**Available records**.
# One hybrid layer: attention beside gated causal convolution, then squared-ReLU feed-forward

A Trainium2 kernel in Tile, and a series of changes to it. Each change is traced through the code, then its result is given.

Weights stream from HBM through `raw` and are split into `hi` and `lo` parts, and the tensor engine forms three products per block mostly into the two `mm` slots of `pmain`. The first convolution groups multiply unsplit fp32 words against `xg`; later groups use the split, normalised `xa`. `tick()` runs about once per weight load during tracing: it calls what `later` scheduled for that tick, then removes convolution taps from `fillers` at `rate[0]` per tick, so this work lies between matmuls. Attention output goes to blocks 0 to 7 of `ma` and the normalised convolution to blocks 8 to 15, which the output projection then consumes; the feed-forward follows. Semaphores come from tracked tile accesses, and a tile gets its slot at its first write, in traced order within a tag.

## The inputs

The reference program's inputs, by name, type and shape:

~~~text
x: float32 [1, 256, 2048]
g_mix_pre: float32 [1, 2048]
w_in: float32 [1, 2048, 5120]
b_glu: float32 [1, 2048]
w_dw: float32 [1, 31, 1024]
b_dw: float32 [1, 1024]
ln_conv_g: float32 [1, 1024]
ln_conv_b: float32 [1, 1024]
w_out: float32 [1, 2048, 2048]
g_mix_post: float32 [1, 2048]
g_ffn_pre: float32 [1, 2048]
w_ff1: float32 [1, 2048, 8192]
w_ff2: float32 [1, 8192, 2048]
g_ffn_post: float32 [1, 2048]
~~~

---

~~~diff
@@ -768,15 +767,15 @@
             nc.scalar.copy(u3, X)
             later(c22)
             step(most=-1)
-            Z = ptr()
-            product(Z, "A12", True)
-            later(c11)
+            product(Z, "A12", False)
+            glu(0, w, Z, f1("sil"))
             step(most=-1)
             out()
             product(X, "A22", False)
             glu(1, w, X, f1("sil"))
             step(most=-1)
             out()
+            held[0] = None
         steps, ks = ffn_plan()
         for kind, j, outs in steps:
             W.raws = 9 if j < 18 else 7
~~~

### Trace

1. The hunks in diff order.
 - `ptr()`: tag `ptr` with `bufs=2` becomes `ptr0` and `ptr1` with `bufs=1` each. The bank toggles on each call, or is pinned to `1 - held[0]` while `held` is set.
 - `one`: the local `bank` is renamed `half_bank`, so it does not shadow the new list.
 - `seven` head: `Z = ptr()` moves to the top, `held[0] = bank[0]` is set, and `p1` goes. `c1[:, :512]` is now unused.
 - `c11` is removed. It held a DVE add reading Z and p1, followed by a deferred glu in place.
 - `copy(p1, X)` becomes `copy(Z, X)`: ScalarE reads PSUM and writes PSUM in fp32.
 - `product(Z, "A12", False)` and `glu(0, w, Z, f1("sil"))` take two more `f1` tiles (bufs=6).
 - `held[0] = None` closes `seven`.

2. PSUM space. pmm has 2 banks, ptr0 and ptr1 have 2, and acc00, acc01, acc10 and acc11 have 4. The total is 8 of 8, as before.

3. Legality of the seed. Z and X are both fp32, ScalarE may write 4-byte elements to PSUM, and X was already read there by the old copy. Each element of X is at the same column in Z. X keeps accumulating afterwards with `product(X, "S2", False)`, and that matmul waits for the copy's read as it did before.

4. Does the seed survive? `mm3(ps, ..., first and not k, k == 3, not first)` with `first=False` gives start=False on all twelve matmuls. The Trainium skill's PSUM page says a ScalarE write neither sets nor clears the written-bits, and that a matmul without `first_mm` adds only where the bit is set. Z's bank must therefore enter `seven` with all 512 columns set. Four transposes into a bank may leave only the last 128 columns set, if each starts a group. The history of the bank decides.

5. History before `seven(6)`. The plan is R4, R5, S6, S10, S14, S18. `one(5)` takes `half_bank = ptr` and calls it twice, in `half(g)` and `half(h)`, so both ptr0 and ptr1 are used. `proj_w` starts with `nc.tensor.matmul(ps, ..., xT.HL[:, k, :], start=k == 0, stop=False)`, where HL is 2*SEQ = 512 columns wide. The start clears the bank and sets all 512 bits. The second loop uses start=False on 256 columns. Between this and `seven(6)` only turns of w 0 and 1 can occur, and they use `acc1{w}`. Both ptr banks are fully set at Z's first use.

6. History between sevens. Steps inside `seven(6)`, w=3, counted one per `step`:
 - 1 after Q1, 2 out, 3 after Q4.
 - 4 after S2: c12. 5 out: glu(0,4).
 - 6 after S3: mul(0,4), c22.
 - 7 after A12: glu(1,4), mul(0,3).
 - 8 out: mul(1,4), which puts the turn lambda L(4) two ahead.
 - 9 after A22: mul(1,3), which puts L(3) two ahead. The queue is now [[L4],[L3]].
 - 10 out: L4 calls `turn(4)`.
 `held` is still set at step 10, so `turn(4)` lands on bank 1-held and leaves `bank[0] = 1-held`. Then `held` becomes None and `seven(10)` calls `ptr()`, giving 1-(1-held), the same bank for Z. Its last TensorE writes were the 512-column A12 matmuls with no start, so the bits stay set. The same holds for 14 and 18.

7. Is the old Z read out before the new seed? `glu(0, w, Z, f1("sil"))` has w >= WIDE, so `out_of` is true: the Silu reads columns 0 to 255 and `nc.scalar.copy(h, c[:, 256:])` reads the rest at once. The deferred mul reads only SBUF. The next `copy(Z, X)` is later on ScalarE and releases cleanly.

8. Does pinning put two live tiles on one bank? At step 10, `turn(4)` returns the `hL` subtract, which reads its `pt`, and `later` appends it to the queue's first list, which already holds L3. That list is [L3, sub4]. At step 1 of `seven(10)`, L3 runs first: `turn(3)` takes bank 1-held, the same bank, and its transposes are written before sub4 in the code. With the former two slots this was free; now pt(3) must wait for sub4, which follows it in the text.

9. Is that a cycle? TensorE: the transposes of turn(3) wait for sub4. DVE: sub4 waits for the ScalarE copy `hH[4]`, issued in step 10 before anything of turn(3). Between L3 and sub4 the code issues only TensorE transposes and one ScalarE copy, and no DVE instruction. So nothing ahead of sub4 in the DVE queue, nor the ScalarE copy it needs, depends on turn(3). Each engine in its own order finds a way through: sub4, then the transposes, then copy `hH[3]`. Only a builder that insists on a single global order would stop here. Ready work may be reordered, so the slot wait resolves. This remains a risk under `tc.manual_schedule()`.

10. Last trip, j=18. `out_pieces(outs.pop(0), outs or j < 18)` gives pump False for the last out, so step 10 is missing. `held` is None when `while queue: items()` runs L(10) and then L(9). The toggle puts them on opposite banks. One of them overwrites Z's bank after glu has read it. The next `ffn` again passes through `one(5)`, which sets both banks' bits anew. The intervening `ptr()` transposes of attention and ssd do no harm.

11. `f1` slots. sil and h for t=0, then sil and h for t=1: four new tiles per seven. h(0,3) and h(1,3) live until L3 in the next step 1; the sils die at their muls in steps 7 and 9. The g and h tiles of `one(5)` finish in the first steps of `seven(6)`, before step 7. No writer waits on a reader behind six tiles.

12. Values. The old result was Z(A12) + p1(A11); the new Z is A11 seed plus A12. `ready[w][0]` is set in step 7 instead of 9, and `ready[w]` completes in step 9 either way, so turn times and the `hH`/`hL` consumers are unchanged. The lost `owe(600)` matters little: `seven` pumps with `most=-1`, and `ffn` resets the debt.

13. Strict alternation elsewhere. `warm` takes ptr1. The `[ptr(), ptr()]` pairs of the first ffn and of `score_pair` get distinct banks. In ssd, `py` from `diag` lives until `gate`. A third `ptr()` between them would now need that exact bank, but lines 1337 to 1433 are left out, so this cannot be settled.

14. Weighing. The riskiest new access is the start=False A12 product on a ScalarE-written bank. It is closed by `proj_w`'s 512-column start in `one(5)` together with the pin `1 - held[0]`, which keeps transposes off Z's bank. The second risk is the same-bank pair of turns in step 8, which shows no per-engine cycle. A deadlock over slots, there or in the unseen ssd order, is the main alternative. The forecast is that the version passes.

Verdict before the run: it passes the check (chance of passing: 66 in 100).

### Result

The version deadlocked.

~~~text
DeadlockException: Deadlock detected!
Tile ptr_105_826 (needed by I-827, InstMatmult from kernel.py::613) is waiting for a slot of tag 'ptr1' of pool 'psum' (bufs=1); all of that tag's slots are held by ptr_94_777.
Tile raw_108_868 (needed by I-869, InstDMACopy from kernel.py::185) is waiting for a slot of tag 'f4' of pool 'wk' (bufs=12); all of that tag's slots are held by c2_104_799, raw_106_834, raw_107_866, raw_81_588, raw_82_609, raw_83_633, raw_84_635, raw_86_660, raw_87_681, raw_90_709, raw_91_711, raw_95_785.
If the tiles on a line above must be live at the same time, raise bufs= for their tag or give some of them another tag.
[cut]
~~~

**Exercise directions**.
Please return only the lines above, starting at the line that has "7. Is the old" and ending at the line that has "9. Is that a", keeping both and leaving each one unchanged.

**Written answer**.
7. Is the old Z read out before the new seed? `glu(0, w, Z, f1("sil"))` has w >= WIDE, so `out_of` is true: the Silu reads columns 0 to 255 and `nc.scalar.copy(h, c[:, 256:])` reads the rest at once. The deferred mul reads only SBUF. The next `copy(Z, X)` is later on ScalarE and releases cleanly.

8. Does pinning put two live tiles on one bank? At step 10, `turn(4)` returns the `hL` subtract, which reads its `pt`, and `later` appends it to the queue's first list, which already holds L3. That list is [L3, sub4]. At step 1 of `seven(10)`, L3 runs first: `turn(3)` takes bank 1-held, the same bank, and its transposes are written before sub4 in the code. With the former two slots this was free; now pt(3) must wait for sub4, which follows it in the text.

9. Is that a cycle? TensorE: the transposes of turn(3) wait for sub4. DVE: sub4 waits for the ScalarE copy `hH[4]`, issued in step 10 before anything of turn(3). Between L3 and sub4 the code issues only TensorE transposes and one ScalarE copy, and no DVE instruction. So nothing ahead of sub4 in the DVE queue, nor the ScalarE copy it needs, depends on turn(3). Each engine in its own order finds a way through: sub4, then the transposes, then copy `hH[3]`. Only a builder that insists on a single global order would stop here. Ready work may be reordered, so the slot wait resolves. This remains a risk under `tc.manual_schedule()`.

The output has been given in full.